#### [About this exercise]
Look at each line below and count those with the word "increments"; the answer is that number only.

(Records contained in a dataset)
#####
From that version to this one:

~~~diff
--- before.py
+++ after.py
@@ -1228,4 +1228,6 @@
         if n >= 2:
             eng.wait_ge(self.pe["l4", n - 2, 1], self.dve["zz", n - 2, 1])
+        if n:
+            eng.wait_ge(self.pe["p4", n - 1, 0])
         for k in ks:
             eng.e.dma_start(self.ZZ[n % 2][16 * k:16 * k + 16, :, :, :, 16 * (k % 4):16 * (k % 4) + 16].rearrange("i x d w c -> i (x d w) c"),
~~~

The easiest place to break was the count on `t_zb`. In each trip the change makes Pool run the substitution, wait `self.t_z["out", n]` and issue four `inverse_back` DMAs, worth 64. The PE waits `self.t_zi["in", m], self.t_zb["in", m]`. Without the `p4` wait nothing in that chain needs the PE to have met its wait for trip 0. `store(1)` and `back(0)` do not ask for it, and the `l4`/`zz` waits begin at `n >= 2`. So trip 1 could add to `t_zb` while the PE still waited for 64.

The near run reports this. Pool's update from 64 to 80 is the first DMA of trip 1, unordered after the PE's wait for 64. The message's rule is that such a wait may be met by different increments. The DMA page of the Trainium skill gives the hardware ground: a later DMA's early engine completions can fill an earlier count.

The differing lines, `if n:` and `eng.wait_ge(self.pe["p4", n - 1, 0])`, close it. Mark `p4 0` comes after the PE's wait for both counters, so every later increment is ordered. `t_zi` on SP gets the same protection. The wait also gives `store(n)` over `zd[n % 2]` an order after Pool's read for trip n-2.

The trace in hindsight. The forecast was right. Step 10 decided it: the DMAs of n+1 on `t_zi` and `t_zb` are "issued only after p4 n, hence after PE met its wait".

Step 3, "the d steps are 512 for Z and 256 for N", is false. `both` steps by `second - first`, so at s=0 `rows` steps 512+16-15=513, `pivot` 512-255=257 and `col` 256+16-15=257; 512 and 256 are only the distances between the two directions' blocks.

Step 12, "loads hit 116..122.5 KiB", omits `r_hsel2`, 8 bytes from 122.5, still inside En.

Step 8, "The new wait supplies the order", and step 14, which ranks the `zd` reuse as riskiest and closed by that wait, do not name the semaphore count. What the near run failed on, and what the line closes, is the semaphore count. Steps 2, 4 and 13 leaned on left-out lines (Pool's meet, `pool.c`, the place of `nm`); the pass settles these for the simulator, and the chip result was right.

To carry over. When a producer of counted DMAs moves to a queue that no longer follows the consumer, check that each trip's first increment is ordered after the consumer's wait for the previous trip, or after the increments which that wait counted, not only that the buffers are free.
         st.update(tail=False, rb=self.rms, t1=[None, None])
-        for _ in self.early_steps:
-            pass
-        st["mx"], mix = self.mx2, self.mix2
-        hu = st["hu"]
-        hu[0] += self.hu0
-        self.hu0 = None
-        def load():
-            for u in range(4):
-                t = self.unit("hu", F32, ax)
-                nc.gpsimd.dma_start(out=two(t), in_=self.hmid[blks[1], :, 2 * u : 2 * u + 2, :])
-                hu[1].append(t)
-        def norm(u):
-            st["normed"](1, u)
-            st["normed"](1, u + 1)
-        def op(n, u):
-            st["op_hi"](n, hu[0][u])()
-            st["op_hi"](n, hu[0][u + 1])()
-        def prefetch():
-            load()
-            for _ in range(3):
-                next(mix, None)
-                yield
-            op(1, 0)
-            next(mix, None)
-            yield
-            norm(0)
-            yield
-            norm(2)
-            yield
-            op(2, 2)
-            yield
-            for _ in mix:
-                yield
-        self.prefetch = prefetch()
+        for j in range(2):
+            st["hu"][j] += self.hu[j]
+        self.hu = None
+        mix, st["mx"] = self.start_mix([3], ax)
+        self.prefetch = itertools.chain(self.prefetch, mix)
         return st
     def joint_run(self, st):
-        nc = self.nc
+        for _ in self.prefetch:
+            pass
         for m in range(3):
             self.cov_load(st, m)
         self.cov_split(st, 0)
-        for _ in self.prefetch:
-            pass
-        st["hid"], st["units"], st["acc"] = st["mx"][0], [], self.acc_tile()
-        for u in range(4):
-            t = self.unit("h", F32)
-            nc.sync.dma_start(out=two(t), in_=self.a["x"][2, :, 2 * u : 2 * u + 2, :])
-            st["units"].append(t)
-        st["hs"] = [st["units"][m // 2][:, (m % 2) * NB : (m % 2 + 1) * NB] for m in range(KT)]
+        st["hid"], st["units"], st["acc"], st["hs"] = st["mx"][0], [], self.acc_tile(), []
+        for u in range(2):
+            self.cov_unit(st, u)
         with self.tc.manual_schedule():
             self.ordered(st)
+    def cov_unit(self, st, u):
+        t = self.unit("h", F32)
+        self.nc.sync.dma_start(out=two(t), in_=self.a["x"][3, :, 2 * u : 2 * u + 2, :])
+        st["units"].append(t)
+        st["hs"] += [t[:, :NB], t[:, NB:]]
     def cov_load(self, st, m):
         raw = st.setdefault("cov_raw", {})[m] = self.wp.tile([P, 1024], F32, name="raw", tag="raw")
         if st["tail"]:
#####
#### [Answer to this task]
2